## EXERCISE:
Could you copy out all the lines in the material below where the word "noise" occurs?

## INFORMATION SUPPLIED:
Content starts
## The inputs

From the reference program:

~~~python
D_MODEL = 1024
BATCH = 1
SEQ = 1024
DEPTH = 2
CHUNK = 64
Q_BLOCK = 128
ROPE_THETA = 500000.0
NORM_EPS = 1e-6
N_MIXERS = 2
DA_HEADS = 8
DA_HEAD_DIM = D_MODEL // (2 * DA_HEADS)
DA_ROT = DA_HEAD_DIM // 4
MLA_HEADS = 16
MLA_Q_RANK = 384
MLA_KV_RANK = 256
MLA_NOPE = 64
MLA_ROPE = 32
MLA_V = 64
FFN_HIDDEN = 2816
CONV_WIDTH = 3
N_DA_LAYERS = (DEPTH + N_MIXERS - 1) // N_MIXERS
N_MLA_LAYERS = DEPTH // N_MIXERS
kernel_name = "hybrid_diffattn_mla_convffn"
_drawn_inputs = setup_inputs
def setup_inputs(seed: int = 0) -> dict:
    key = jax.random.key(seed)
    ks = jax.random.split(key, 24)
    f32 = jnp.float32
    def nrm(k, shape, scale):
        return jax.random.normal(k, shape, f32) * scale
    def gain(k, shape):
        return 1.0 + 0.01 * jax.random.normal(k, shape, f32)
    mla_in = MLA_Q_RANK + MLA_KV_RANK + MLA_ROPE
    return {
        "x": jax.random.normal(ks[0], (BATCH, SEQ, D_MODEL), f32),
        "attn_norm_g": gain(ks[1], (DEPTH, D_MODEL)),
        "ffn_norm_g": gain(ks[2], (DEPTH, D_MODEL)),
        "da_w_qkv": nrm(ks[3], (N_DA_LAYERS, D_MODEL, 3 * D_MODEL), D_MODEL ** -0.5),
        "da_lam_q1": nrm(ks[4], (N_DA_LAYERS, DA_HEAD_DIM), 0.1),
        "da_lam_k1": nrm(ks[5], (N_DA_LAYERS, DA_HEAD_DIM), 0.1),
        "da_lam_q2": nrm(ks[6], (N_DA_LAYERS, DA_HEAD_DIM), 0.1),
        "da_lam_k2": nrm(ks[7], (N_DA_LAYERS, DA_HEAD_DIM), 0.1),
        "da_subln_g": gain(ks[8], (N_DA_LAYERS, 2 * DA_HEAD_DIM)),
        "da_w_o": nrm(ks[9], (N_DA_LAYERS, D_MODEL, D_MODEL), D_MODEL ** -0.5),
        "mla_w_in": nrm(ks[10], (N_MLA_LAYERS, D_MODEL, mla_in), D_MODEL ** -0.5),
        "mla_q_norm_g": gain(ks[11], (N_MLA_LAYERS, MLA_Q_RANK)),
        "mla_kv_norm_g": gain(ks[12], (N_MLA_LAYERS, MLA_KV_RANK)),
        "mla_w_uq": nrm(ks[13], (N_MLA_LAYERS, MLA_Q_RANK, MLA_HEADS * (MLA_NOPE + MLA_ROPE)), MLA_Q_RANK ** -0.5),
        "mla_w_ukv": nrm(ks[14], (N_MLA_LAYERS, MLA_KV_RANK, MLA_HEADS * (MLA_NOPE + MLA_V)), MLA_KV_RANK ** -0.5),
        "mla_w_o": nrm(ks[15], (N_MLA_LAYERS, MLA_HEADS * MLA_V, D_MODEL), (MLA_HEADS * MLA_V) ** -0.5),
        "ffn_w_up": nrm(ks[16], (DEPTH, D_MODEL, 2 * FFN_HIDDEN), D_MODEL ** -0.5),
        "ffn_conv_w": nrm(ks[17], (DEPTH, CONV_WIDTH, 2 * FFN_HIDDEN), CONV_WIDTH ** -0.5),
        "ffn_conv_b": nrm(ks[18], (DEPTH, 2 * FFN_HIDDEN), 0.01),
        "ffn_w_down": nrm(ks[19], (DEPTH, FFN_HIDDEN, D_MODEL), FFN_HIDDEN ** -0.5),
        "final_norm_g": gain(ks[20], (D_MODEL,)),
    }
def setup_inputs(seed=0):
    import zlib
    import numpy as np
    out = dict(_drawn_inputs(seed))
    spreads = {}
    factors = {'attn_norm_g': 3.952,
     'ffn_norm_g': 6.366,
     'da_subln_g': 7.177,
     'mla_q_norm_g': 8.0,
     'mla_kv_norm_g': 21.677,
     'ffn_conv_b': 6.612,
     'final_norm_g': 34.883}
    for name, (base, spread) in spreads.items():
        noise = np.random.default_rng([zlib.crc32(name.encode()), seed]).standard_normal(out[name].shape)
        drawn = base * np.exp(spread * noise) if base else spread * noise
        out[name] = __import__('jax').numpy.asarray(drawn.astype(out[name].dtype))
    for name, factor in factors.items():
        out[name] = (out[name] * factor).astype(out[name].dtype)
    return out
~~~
Content ends
## EXERCISE ANSWER:
        noise = np.random.default_rng([zlib.crc32(name.encode()), seed]).standard_normal(out[name].shape)
        drawn = base * np.exp(spread * noise) if base else spread * noise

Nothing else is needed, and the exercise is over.